◆ **What the exercise asks**
Report each line from the records where the string "kind" turns up.

◆ **Input material**
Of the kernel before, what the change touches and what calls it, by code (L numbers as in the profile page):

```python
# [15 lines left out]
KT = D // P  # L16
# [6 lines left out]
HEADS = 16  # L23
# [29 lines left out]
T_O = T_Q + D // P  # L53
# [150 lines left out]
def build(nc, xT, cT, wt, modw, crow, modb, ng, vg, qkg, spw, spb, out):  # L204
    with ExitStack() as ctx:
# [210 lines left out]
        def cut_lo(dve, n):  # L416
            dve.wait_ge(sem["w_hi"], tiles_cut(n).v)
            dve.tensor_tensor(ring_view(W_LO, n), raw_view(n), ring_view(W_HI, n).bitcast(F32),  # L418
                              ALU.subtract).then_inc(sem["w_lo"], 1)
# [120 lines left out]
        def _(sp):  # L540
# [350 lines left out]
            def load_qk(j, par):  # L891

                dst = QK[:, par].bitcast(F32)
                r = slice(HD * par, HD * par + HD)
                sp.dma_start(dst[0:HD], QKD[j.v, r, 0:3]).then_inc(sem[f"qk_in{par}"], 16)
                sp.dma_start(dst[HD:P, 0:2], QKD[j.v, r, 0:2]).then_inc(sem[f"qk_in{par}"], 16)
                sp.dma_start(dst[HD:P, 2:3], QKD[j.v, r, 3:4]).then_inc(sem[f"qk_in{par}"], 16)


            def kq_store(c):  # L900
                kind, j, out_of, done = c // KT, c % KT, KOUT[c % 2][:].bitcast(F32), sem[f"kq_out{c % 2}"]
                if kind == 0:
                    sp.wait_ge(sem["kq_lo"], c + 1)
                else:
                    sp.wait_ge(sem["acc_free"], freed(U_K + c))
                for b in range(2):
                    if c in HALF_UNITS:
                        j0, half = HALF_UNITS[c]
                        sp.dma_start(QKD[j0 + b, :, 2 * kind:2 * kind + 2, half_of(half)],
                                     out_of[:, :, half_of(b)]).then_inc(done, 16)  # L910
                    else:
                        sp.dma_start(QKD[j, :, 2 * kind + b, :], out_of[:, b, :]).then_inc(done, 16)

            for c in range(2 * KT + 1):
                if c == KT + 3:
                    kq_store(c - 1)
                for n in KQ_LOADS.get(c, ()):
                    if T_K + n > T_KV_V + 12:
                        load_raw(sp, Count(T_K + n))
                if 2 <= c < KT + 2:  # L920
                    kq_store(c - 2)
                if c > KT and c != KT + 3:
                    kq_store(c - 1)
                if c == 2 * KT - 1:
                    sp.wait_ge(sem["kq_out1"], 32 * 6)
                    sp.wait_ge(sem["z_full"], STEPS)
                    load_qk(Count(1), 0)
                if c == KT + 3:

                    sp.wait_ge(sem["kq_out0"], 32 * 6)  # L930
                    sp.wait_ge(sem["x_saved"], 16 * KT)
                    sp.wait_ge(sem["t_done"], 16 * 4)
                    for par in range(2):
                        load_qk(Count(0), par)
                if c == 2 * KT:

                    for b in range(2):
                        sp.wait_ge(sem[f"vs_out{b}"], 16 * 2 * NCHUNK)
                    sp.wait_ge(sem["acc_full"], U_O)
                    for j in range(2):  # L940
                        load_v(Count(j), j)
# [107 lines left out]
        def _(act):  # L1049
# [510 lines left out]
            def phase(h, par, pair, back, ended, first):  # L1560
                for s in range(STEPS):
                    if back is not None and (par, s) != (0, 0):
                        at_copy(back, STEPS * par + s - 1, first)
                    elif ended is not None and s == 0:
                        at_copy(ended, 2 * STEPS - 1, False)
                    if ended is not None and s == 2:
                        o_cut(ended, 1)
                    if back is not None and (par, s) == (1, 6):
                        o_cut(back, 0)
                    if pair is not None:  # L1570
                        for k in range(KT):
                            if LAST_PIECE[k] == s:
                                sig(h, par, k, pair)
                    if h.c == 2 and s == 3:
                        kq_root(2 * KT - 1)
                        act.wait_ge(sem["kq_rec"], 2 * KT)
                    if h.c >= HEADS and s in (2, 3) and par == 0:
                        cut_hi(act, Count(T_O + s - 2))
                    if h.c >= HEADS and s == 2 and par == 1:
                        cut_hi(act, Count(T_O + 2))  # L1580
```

◆ **Finished task**
                kind, j, out_of, done = c // KT, c % KT, KOUT[c % 2][:].bitcast(F32), sem[f"kq_out{c % 2}"]
                if kind == 0:
                        sp.dma_start(QKD[j0 + b, :, 2 * kind:2 * kind + 2, half_of(half)],
                        sp.dma_start(QKD[j, :, 2 * kind + b, :], out_of[:, b, :]).then_inc(done, 16)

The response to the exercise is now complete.